:: TASK DETAILS ::
Print each line from the start of the records below up through the line where "are named earlier." is found, exactly as given.

[Source records]

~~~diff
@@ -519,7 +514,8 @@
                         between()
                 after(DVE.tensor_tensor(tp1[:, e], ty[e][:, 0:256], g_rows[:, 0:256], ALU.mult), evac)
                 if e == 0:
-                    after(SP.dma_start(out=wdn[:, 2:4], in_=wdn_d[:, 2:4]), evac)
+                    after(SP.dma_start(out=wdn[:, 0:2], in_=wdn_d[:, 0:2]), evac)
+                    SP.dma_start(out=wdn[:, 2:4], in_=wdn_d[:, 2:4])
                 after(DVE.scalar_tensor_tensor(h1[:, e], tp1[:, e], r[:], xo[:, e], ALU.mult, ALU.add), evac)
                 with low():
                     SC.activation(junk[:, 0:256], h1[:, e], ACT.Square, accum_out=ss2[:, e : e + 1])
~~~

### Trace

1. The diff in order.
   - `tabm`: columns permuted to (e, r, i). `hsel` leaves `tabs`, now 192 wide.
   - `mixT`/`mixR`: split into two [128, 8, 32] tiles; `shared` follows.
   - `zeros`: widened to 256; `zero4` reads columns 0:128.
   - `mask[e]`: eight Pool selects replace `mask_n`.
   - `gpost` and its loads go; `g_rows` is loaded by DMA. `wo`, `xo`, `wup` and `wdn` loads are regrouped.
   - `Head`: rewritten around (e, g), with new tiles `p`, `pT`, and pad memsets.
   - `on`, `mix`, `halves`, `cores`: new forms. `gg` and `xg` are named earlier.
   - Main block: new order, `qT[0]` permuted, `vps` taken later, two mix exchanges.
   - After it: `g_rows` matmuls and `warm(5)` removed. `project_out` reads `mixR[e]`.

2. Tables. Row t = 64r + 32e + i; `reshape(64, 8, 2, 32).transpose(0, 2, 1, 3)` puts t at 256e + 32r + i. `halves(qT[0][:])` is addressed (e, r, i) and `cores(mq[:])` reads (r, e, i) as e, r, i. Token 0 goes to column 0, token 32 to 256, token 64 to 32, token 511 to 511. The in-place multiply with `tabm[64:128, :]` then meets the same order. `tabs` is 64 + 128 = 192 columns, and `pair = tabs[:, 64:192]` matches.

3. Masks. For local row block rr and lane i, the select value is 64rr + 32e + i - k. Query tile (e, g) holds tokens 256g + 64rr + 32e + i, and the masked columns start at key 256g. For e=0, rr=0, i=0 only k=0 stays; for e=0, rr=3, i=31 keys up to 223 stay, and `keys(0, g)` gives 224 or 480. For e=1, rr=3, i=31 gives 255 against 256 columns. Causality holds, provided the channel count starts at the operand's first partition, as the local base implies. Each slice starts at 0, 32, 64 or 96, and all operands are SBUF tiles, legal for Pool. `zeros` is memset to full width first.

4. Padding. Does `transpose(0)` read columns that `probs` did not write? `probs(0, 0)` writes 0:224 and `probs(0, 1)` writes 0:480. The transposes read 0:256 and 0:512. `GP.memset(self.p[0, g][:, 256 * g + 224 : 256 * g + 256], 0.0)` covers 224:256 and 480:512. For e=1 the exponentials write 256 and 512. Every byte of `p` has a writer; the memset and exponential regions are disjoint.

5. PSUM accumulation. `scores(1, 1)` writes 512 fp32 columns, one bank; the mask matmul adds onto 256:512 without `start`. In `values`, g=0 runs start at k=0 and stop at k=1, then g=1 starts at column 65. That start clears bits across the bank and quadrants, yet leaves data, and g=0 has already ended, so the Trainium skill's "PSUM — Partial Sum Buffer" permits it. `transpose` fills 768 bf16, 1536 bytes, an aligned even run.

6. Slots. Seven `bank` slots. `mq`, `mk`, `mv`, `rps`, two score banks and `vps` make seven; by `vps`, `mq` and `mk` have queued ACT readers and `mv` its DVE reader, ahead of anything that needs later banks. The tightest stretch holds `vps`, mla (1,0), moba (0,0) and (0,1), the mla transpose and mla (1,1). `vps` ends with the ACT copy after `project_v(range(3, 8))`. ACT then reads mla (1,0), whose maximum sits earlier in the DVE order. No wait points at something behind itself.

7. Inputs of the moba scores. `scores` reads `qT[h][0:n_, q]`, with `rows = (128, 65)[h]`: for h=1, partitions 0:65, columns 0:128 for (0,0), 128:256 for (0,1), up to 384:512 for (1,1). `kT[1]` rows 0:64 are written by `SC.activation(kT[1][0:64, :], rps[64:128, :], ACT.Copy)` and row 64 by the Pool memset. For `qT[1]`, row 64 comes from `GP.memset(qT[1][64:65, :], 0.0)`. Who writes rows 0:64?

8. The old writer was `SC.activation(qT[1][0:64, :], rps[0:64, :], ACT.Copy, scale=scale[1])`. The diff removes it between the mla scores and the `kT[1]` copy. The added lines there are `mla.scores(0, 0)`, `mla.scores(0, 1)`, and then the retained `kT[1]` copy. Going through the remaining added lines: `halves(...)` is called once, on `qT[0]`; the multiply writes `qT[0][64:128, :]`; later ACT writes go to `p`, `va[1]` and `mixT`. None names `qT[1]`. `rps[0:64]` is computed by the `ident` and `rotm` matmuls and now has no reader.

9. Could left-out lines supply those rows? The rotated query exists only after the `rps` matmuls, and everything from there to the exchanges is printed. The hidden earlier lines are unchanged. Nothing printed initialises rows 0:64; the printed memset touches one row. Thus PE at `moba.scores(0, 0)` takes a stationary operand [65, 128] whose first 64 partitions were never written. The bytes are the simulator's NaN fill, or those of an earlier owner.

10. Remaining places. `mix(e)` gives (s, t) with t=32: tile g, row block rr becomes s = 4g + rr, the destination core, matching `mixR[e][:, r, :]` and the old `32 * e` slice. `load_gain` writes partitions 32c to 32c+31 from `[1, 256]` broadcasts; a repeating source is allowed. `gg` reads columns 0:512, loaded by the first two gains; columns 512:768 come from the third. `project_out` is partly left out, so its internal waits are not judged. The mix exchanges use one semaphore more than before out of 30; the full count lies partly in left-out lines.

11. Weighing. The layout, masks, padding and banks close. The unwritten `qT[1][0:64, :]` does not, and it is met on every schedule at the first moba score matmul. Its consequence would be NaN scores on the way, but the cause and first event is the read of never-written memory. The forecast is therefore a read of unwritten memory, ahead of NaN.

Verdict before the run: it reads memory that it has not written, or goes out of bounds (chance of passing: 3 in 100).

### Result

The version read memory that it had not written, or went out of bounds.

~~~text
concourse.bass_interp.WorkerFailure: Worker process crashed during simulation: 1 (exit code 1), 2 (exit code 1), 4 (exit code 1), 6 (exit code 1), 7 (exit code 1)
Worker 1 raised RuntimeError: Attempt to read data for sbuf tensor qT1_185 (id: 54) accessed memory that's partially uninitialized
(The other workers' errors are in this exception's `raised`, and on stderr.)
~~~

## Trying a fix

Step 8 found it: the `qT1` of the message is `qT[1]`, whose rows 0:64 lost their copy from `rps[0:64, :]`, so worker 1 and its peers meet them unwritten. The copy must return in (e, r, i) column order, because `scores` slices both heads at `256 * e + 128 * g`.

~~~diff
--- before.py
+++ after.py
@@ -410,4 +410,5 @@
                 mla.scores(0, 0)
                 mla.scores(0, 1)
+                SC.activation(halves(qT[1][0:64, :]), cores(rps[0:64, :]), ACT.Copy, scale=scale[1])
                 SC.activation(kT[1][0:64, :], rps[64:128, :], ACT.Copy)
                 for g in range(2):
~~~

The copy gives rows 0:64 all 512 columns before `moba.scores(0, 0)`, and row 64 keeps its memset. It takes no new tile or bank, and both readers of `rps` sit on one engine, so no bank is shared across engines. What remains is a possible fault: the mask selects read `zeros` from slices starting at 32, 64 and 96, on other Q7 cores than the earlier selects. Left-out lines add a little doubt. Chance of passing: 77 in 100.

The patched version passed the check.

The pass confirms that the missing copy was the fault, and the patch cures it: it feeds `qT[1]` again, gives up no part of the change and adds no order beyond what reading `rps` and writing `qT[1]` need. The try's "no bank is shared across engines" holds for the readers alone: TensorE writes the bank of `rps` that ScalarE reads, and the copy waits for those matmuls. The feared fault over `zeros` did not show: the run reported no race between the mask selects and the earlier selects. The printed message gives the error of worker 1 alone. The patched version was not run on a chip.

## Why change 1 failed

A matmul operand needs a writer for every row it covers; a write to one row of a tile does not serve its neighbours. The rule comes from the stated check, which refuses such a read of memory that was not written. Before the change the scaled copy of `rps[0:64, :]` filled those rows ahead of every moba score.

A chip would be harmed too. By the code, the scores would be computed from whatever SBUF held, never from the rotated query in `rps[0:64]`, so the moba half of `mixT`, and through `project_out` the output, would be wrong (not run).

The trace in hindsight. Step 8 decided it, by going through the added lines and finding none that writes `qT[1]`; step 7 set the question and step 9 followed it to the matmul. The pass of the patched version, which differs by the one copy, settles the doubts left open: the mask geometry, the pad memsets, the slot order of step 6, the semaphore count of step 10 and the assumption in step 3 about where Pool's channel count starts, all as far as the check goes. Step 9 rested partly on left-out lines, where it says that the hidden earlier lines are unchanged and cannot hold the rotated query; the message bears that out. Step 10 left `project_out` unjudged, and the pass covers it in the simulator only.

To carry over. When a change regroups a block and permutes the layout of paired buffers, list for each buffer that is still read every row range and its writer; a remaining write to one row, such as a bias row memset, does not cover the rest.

:: RESULT ::
~~~diff
@@ -519,7 +514,8 @@
                         between()
                 after(DVE.tensor_tensor(tp1[:, e], ty[e][:, 0:256], g_rows[:, 0:256], ALU.mult), evac)
                 if e == 0:
-                    after(SP.dma_start(out=wdn[:, 2:4], in_=wdn_d[:, 2:4]), evac)
+                    after(SP.dma_start(out=wdn[:, 0:2], in_=wdn_d[:, 0:2]), evac)
+                    SP.dma_start(out=wdn[:, 2:4], in_=wdn_d[:, 2:4])
                 after(DVE.scalar_tensor_tensor(h1[:, e], tp1[:, e], r[:], xo[:, e], ALU.mult, ALU.add), evac)
                 with low():
                     SC.activation(junk[:, 0:256], h1[:, e], ACT.Square, accum_out=ss2[:, e : e + 1])
~~~

### Trace

1. The diff in order.
   - `tabm`: columns permuted to (e, r, i). `hsel` leaves `tabs`, now 192 wide.
   - `mixT`/`mixR`: split into two [128, 8, 32] tiles; `shared` follows.
   - `zeros`: widened to 256; `zero4` reads columns 0:128.
   - `mask[e]`: eight Pool selects replace `mask_n`.
   - `gpost` and its loads go; `g_rows` is loaded by DMA. `wo`, `xo`, `wup` and `wdn` loads are regrouped.
   - `Head`: rewritten around (e, g), with new tiles `p`, `pT`, and pad memsets.
   - `on`, `mix`, `halves`, `cores`: new forms. `gg` and `xg` are named earlier.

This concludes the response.